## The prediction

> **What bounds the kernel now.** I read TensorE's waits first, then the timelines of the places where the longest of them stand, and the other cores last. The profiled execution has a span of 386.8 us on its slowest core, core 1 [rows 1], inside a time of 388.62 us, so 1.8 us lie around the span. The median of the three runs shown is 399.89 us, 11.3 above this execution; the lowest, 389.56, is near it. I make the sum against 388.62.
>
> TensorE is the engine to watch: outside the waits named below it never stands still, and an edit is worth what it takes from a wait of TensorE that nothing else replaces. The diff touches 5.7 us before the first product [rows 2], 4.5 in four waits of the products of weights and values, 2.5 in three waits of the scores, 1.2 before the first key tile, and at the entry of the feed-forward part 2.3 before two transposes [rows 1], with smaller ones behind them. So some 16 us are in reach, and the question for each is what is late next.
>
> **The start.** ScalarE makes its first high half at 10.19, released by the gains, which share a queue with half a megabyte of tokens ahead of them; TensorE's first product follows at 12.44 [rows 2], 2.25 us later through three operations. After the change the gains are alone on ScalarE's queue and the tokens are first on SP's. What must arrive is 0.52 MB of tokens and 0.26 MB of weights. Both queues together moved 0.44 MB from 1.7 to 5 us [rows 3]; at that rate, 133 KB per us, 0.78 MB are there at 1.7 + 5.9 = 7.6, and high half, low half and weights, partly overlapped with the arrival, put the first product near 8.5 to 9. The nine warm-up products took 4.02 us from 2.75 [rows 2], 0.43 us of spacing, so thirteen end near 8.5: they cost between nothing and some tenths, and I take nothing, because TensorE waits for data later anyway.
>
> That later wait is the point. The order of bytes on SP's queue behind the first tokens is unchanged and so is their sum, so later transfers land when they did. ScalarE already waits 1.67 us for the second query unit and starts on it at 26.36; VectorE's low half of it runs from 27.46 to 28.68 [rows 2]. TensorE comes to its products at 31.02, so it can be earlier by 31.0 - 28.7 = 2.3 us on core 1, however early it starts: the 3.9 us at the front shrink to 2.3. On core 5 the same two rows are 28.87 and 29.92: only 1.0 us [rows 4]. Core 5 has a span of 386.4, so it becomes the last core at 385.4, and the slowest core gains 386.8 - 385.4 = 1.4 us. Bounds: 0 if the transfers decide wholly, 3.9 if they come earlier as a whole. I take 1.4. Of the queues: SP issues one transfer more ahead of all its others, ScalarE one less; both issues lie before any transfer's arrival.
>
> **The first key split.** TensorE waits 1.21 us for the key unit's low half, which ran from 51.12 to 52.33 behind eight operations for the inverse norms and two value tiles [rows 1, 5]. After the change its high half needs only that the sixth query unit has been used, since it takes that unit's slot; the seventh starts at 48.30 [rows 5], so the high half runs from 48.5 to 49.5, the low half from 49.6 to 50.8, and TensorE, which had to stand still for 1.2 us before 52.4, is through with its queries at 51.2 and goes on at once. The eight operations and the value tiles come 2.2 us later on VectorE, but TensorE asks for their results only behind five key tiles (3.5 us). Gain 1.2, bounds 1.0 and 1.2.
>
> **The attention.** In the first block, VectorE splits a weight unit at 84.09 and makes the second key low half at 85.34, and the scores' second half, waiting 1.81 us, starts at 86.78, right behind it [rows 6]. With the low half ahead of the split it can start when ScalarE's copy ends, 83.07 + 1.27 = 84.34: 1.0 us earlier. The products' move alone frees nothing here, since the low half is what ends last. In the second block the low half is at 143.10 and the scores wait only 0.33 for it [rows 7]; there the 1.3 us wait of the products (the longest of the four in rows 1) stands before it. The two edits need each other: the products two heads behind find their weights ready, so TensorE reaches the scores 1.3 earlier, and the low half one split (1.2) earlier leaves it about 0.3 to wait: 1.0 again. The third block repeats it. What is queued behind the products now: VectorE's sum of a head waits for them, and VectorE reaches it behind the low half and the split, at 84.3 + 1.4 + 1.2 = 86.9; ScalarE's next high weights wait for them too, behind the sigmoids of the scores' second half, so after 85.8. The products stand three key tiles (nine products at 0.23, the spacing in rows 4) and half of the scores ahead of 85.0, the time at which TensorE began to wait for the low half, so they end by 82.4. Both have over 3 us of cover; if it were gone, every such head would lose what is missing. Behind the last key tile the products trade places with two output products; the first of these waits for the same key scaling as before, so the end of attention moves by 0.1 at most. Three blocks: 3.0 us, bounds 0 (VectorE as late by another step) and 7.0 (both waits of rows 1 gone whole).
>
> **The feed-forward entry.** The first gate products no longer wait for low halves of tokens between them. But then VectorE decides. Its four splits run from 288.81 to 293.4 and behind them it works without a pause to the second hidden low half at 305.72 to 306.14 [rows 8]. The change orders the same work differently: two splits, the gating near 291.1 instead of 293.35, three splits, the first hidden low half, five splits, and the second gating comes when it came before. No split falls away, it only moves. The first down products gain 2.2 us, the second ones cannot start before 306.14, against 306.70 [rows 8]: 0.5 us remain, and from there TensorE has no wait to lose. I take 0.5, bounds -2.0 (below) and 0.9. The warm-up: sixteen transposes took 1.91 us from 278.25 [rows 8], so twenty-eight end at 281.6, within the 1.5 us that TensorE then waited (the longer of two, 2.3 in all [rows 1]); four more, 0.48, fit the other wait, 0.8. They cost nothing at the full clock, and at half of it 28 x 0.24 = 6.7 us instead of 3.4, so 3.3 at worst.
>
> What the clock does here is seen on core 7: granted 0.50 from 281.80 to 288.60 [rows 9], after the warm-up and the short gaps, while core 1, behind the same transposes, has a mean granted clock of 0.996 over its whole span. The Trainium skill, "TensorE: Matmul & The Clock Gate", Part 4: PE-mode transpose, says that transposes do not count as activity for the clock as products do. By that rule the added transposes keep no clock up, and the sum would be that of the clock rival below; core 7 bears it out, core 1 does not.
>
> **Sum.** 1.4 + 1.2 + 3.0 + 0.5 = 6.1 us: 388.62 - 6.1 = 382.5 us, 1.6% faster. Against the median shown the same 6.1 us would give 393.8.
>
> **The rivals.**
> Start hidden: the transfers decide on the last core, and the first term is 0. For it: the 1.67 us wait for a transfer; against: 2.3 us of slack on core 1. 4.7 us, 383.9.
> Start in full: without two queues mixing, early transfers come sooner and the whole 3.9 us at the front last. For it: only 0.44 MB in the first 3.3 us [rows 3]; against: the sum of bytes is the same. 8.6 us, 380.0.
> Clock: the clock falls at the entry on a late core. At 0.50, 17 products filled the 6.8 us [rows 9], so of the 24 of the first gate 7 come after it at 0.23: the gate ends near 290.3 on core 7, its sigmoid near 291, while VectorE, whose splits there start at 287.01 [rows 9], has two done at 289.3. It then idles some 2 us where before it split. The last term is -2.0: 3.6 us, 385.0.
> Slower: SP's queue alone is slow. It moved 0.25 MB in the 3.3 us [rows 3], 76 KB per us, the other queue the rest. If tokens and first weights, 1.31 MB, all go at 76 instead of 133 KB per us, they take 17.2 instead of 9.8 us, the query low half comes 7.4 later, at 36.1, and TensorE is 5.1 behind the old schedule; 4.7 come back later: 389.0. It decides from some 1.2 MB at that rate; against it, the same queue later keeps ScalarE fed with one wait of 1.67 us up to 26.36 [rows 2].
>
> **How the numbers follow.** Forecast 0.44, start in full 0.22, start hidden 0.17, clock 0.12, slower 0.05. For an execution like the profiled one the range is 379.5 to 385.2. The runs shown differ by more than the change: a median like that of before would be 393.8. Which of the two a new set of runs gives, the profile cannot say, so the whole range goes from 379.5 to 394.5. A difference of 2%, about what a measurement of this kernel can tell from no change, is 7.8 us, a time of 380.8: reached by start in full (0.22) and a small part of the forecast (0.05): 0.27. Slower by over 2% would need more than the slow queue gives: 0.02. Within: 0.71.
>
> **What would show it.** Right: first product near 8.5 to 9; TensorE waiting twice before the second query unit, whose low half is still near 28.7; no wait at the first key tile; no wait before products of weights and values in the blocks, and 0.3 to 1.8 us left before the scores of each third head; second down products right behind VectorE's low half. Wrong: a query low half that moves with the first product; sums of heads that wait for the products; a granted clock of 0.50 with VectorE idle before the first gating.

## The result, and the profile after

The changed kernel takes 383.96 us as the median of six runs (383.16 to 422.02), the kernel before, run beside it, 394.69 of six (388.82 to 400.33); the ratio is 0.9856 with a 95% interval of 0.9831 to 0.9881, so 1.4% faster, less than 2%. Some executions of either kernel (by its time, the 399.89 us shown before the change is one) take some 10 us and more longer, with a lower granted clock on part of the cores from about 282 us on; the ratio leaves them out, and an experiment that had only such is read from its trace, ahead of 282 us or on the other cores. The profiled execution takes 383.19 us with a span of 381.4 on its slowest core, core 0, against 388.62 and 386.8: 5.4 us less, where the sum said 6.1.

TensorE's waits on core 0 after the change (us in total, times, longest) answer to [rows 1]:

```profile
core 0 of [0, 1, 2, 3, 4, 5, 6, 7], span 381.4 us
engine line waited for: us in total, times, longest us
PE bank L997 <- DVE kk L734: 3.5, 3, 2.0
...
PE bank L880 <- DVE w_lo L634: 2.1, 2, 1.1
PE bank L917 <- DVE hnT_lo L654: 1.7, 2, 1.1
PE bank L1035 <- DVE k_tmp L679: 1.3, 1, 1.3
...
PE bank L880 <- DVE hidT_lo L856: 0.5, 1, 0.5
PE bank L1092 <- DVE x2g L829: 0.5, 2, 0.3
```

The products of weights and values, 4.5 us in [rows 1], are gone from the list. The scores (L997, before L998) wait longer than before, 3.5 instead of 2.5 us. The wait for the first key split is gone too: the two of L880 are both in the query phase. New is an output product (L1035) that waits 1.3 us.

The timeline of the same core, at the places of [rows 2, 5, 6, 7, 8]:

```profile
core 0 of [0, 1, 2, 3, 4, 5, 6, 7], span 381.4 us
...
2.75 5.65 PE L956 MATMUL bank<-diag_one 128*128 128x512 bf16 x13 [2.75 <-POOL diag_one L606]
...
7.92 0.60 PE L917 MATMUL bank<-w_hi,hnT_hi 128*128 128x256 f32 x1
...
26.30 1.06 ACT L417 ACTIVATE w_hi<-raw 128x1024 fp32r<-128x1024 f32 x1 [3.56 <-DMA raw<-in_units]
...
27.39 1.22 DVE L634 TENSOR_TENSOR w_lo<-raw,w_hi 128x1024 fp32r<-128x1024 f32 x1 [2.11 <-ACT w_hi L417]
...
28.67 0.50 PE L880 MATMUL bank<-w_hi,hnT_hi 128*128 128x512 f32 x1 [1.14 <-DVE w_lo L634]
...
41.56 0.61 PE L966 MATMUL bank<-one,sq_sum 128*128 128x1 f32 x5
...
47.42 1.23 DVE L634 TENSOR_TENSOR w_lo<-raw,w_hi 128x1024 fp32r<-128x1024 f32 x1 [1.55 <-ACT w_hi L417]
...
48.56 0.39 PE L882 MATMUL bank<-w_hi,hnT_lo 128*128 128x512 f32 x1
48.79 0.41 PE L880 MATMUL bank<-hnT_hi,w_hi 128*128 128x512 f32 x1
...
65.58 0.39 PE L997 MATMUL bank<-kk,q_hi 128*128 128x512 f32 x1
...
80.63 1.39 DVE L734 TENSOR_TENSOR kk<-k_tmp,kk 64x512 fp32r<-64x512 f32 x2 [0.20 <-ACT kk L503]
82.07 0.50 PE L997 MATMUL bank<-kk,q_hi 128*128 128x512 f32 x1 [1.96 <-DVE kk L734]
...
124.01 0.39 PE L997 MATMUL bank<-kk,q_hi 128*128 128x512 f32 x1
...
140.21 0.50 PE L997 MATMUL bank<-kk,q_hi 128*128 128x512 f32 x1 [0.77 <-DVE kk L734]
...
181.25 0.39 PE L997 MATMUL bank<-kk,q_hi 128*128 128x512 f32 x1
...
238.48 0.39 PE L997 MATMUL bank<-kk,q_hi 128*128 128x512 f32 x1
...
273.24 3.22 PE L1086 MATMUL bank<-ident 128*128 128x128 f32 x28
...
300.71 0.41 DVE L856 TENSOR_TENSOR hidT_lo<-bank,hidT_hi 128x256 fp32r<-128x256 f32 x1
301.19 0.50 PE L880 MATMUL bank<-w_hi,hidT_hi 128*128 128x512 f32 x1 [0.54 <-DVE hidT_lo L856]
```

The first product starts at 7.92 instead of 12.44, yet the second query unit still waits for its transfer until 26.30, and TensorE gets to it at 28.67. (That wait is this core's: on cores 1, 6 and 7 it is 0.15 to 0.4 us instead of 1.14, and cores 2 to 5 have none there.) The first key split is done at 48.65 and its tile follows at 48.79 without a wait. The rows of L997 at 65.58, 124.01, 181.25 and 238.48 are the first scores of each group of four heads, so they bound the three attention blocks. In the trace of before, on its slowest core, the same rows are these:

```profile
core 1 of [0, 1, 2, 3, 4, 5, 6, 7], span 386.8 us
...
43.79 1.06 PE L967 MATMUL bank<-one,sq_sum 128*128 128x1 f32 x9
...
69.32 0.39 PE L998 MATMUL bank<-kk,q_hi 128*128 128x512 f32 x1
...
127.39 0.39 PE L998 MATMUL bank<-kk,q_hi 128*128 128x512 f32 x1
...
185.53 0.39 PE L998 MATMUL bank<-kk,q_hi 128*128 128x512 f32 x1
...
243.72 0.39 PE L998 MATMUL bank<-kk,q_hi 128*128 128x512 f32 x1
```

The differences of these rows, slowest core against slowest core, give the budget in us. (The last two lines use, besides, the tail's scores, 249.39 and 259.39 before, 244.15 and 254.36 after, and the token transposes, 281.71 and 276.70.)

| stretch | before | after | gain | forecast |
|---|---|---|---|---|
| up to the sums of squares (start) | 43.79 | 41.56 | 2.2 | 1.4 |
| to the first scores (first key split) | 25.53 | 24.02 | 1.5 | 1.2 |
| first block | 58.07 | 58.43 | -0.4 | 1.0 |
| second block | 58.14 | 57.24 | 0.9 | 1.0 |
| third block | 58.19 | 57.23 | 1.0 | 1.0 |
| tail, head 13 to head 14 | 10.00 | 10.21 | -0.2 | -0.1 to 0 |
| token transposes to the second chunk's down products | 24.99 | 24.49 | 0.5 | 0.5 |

========

(INSTRUCTIONS FOR THE TASK) What are the lines above that hold the string "times"? Copy them.

(ANSWER)
TensorE's waits on core 0 after the change (us in total, times, longest) answer to [rows 1]:
engine line waited for: us in total, times, longest us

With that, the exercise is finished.